EXERCISE INPUTS below:

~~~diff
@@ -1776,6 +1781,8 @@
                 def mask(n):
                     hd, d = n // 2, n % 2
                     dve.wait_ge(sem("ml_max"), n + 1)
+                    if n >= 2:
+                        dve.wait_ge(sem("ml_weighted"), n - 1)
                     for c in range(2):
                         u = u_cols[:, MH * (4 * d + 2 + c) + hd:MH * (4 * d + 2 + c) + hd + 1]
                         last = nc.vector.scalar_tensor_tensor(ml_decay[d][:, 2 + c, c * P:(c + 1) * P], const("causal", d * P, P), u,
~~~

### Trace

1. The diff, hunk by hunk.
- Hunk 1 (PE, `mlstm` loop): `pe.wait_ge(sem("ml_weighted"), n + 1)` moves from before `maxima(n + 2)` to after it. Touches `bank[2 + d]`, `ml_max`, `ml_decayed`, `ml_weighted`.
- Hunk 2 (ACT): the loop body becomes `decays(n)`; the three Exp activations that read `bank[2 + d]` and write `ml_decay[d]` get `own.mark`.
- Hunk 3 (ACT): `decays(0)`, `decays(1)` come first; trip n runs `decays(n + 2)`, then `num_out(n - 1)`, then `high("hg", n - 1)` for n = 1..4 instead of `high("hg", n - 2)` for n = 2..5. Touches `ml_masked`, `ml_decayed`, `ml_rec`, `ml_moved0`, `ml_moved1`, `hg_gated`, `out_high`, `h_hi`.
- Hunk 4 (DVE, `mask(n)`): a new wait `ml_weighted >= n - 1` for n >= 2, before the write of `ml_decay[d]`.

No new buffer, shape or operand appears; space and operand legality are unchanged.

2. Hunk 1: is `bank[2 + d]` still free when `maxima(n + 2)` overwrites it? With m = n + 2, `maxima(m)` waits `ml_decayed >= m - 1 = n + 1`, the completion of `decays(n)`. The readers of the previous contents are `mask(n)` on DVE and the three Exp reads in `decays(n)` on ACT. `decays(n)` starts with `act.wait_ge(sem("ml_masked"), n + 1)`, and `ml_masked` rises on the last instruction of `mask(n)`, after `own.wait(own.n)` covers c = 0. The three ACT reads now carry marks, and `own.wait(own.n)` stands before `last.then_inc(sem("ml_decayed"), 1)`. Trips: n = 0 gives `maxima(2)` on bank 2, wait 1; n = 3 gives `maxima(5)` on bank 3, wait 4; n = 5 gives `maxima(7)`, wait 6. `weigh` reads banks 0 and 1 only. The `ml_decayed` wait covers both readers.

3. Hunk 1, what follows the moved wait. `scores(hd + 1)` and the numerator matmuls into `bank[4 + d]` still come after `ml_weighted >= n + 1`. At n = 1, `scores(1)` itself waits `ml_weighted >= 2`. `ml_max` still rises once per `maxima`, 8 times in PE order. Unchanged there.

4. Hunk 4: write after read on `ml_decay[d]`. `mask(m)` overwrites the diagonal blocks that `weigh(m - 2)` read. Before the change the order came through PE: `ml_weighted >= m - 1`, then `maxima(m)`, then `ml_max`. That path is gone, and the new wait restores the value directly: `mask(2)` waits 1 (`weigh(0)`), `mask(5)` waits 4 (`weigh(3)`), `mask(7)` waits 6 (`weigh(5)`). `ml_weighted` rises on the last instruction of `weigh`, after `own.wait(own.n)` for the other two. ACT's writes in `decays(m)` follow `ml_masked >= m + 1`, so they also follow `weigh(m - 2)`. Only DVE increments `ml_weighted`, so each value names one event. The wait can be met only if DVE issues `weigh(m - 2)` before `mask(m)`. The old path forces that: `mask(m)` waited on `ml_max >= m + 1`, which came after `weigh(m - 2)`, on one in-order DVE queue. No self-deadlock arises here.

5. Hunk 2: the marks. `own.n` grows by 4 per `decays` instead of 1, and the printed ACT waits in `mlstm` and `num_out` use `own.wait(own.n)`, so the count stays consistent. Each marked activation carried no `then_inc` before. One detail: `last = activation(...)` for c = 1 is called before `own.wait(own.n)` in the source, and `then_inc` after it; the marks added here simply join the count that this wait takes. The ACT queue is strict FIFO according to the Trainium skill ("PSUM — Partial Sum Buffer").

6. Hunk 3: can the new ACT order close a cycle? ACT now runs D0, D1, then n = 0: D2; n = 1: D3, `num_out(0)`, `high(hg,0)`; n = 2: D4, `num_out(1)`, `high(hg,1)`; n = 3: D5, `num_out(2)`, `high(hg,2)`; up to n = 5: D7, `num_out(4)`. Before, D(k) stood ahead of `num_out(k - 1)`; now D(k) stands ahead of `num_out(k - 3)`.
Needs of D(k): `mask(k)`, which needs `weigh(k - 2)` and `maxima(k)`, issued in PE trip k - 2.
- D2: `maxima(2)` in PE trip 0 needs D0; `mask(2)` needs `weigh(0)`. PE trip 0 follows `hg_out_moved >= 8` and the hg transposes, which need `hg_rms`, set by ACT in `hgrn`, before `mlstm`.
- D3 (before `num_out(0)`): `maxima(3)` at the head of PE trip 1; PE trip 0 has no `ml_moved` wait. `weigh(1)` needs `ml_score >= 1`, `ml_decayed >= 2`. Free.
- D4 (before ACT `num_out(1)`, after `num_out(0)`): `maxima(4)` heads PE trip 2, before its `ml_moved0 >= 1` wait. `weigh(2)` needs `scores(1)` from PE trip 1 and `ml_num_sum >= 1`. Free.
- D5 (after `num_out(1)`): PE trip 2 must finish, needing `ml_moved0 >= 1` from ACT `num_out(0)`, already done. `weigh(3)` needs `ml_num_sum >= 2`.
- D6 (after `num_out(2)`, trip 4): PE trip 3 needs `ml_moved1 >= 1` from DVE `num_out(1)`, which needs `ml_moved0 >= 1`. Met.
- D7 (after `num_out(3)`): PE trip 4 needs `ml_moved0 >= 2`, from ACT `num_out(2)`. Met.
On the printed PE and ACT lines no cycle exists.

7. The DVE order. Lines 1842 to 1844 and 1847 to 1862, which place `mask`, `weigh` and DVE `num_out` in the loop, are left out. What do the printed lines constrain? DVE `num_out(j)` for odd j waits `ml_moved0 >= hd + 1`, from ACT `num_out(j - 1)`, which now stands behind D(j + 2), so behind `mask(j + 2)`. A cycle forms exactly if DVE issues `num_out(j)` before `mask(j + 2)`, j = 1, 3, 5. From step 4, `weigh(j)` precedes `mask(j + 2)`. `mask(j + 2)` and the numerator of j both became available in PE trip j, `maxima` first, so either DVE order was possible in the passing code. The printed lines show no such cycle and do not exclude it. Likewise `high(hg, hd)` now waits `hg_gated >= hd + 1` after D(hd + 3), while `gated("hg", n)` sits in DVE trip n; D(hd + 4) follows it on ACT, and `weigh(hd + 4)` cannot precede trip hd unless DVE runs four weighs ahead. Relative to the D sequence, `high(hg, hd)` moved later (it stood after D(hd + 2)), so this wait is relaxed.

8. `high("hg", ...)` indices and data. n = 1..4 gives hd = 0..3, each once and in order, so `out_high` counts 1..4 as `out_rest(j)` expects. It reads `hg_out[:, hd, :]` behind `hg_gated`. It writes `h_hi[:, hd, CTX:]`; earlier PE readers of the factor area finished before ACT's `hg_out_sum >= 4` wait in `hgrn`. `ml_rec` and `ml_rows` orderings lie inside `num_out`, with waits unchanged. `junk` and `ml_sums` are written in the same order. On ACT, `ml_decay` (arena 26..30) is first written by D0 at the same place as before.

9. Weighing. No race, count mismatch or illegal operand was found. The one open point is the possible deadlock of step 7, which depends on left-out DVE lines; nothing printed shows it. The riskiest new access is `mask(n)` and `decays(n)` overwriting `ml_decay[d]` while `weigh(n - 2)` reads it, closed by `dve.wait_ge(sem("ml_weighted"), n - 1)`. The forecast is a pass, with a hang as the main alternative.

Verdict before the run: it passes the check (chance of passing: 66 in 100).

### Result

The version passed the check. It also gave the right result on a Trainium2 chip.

End of EXERCISE INPUTS.

> _TASK PROMPT_: Emit, unaltered, the lines from the top of the listing down through the line that holds "- Hunk 2 (ACT): the"; emit nothing else.

> _SOLVED PROBLEM_:
~~~diff
@@ -1776,6 +1781,8 @@
                 def mask(n):
                     hd, d = n // 2, n % 2
                     dve.wait_ge(sem("ml_max"), n + 1)
+                    if n >= 2:
+                        dve.wait_ge(sem("ml_weighted"), n - 1)
                     for c in range(2):
                         u = u_cols[:, MH * (4 * d + 2 + c) + hd:MH * (4 * d + 2 + c) + hd + 1]
                         last = nc.vector.scalar_tensor_tensor(ml_decay[d][:, 2 + c, c * P:(c + 1) * P], const("causal", d * P, P), u,
~~~

### Trace

1. The diff, hunk by hunk.
- Hunk 1 (PE, `mlstm` loop): `pe.wait_ge(sem("ml_weighted"), n + 1)` moves from before `maxima(n + 2)` to after it. Touches `bank[2 + d]`, `ml_max`, `ml_decayed`, `ml_weighted`.
- Hunk 2 (ACT): the loop body becomes `decays(n)`; the three Exp activations that read `bank[2 + d]` and write `ml_decay[d]` get `own.mark`.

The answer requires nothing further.